# Your task:
The required answer is every line of the data containing the word "page".

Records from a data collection

────

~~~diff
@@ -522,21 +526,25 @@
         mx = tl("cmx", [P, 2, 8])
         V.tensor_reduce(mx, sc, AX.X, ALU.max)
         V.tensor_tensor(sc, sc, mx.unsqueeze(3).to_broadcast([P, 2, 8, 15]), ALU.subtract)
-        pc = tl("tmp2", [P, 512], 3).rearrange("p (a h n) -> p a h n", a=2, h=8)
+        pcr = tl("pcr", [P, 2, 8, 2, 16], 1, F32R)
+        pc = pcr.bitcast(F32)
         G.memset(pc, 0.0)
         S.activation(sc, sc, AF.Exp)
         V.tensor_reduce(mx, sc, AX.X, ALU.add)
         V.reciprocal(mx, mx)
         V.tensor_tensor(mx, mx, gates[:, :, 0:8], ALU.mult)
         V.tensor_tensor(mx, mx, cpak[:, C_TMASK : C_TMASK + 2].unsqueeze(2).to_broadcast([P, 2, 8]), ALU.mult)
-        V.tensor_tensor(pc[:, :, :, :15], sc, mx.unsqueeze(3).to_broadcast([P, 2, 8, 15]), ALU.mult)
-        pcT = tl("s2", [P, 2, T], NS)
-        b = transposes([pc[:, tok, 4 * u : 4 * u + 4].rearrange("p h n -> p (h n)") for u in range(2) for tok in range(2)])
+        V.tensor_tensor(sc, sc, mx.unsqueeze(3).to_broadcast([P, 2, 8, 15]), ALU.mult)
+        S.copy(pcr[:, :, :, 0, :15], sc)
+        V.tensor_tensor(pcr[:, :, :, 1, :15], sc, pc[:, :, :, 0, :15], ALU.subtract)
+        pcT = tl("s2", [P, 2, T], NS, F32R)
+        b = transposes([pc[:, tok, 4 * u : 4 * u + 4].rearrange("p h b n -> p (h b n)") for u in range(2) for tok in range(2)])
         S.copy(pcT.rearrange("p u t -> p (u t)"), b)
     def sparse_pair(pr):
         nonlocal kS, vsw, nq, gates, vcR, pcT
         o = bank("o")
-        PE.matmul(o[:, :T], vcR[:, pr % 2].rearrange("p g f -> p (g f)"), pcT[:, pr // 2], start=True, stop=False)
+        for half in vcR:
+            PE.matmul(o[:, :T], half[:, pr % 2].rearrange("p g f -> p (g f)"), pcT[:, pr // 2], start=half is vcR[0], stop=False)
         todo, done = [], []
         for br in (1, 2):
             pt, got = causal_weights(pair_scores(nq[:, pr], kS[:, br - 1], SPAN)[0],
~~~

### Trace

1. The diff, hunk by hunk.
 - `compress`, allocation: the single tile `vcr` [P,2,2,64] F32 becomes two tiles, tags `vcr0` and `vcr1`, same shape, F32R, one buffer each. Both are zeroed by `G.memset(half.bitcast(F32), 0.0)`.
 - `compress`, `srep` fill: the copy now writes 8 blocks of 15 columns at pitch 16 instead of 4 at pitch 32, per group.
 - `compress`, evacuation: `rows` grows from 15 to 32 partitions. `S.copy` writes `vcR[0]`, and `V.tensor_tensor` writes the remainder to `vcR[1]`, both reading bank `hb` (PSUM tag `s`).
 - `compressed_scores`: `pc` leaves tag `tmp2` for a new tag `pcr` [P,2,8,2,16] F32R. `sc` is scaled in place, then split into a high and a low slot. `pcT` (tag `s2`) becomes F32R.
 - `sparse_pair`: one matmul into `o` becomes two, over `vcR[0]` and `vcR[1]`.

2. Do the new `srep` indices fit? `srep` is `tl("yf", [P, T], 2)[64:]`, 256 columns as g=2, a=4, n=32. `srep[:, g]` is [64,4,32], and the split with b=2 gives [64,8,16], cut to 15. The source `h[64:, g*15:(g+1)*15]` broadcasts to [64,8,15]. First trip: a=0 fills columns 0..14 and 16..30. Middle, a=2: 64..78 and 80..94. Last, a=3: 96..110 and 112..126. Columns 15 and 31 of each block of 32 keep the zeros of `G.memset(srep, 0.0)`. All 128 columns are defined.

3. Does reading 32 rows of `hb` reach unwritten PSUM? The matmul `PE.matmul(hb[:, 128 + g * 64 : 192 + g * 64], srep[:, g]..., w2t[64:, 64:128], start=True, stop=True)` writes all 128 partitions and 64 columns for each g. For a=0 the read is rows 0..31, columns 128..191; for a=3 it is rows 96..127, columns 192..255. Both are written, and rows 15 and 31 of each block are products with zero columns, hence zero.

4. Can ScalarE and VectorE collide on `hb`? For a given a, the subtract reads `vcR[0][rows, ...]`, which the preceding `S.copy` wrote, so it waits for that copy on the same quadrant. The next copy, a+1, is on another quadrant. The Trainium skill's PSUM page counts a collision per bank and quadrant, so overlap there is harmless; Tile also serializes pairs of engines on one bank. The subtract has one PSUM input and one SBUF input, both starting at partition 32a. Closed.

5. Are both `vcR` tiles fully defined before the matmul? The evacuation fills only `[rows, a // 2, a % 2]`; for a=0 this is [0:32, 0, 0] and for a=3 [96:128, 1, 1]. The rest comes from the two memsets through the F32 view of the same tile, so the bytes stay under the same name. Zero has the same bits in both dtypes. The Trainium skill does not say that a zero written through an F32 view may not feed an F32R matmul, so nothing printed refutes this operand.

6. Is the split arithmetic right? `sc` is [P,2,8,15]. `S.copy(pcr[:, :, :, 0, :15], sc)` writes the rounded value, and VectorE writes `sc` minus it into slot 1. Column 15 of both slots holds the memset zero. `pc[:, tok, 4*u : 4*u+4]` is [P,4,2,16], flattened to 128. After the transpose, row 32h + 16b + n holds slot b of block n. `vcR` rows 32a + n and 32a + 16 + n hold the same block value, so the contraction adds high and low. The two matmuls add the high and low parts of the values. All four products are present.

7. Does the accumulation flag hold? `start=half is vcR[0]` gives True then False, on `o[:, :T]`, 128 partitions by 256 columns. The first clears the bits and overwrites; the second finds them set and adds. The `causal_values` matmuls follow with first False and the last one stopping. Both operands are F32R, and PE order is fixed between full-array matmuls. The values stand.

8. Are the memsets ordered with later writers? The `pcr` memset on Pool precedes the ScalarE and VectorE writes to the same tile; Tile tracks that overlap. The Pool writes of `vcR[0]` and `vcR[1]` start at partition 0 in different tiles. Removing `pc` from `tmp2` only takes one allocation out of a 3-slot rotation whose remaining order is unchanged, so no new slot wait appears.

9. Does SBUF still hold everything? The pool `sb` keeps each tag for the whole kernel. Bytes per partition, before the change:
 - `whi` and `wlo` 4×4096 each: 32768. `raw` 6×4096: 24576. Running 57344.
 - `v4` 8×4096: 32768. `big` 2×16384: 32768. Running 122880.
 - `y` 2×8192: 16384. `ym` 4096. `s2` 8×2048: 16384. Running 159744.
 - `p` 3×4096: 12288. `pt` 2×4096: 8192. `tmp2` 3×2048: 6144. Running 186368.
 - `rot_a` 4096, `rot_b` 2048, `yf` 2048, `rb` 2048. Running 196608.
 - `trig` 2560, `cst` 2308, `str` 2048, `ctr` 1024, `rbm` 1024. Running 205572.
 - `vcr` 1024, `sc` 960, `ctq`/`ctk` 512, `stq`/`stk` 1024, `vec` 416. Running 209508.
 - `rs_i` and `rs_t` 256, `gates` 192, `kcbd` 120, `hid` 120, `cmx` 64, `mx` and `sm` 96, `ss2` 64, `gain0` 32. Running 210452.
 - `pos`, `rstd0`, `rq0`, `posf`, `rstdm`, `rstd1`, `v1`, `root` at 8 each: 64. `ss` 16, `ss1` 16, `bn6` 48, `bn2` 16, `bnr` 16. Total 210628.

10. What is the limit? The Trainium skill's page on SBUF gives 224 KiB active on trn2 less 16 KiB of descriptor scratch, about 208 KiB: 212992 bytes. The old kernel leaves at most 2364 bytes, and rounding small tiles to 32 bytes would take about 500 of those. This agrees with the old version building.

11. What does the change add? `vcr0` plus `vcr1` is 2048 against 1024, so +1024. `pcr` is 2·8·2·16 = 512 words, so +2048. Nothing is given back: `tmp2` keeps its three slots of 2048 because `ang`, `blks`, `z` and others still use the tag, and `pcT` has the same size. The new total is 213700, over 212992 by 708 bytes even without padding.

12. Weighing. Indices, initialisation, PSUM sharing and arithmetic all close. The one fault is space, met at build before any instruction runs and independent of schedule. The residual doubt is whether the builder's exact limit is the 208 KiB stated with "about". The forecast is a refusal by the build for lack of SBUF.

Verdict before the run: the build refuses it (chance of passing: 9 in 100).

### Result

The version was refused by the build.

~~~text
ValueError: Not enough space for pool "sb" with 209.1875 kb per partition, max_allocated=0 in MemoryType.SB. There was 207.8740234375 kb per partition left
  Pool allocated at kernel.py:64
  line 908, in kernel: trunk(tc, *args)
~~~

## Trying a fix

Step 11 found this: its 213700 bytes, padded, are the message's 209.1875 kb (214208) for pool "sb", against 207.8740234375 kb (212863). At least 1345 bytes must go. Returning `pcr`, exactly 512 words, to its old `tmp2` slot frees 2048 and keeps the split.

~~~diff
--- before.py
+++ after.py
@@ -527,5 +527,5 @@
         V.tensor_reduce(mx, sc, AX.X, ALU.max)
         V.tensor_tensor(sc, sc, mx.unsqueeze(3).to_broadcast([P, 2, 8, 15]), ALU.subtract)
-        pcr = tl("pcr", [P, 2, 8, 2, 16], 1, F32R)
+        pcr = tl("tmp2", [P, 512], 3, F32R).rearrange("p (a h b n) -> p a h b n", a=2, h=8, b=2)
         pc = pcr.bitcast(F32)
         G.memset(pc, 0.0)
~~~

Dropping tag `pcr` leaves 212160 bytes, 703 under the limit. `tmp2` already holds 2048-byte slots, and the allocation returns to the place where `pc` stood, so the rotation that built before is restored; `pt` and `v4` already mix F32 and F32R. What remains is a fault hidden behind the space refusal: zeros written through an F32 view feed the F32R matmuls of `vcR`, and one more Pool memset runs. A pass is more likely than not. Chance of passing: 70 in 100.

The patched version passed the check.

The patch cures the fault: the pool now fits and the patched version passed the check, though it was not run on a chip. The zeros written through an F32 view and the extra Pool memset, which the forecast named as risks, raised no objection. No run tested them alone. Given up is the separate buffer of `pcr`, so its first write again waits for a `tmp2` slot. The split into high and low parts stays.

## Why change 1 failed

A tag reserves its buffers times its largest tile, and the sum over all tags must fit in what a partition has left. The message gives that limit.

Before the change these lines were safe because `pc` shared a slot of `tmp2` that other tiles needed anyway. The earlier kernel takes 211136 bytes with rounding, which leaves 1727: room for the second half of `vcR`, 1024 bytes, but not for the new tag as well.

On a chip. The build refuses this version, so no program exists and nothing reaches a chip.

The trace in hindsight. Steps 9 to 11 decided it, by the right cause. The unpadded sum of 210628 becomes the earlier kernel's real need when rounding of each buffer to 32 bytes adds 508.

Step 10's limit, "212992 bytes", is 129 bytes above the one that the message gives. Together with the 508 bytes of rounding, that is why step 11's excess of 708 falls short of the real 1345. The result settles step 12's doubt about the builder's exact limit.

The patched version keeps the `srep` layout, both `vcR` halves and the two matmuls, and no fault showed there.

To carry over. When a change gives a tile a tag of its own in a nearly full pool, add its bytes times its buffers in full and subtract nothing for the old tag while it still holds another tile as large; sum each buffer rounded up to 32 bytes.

────

# Response:
4. Can ScalarE and VectorE collide on `hb`? For a given a, the subtract reads `vcR[0][rows, ...]`, which the preceding `S.copy` wrote, so it waits for that copy on the same quadrant. The next copy, a+1, is on another quadrant. The Trainium skill's PSUM page counts a collision per bank and quadrant, so overlap there is harmless; Tile also serializes pairs of engines on one bank. The subtract has one PSUM input and one SBUF input, both starting at partition 32a. Closed.
10. What is the limit? The Trainium skill's page on SBUF gives 224 KiB active on trn2 less 16 KiB of descriptor scratch, about 208 KiB: 212992 bytes. The old kernel leaves at most 2364 bytes, and rounding small tiles to 32 bytes would take about 500 of those. This agrees with the old version building.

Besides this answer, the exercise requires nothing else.